▶ _PROBLEM REQUIREMENTS_:
Two lines mark the range in the entries below: the one holding "attn_w_qkv: float32 [1, 1024, 3072]" and the one holding "ffn_w3: float32 [1, 1024, 2816]". Set down those two and all lines between them, exactly.

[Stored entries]
========================================================================

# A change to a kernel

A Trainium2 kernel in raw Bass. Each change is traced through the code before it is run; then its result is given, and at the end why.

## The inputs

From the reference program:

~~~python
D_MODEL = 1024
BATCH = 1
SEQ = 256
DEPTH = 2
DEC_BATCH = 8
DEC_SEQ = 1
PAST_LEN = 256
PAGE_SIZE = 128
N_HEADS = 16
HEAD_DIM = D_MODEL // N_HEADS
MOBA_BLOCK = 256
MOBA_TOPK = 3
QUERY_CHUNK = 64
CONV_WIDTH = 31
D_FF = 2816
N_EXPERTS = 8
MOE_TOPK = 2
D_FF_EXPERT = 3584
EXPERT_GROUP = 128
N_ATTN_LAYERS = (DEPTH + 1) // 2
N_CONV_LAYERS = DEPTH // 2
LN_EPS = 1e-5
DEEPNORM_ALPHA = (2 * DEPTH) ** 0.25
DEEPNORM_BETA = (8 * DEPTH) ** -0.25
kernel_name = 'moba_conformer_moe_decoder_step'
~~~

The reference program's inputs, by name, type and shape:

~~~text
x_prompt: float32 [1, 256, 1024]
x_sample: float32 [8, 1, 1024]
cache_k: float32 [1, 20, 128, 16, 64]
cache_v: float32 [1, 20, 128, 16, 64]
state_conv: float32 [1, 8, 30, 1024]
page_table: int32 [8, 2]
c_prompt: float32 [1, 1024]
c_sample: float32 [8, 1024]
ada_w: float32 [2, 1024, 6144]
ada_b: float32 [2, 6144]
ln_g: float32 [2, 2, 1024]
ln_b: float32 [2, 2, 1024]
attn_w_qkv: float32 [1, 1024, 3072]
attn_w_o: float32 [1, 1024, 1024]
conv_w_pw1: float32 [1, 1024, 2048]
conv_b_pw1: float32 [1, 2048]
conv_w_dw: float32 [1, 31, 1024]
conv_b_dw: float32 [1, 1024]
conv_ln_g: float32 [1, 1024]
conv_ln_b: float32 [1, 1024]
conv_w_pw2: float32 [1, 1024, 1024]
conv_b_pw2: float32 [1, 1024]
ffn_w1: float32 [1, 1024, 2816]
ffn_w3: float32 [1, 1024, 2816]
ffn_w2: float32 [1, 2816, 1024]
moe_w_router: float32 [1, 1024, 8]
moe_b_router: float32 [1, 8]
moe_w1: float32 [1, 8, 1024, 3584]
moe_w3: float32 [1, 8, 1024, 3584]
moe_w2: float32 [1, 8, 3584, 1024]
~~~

========================================================================

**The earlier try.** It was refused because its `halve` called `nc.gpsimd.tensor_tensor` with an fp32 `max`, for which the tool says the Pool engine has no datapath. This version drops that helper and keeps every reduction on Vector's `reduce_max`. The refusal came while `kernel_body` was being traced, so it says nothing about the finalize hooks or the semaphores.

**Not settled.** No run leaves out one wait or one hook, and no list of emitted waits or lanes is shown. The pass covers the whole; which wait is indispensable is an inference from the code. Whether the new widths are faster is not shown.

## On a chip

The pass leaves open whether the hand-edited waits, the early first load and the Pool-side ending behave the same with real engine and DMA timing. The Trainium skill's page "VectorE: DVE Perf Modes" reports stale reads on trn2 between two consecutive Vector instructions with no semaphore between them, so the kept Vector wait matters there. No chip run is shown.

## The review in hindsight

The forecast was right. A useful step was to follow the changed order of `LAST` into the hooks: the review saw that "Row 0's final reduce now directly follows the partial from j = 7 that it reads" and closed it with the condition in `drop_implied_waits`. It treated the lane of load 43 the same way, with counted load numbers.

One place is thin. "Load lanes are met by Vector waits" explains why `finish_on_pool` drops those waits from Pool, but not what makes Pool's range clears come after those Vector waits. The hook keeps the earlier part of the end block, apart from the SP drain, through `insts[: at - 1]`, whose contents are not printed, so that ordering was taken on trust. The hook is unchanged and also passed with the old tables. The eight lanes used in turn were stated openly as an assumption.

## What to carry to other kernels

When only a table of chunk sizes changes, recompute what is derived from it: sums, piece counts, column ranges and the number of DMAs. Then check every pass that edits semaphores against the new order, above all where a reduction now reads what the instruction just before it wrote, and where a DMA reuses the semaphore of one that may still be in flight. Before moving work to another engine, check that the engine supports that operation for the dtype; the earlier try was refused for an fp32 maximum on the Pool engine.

========================================================================

▶ _RESULT OF THIS TASK_:
attn_w_qkv: float32 [1, 1024, 3072]
attn_w_o: float32 [1, 1024, 1024]
conv_w_pw1: float32 [1, 1024, 2048]
conv_b_pw1: float32 [1, 2048]
conv_w_dw: float32 [1, 31, 1024]
conv_b_dw: float32 [1, 1024]
conv_ln_g: float32 [1, 1024]
conv_ln_b: float32 [1, 1024]
conv_w_pw2: float32 [1, 1024, 1024]
conv_b_pw2: float32 [1, 1024]
ffn_w1: float32 [1, 1024, 2816]
ffn_w3: float32 [1, 1024, 2816]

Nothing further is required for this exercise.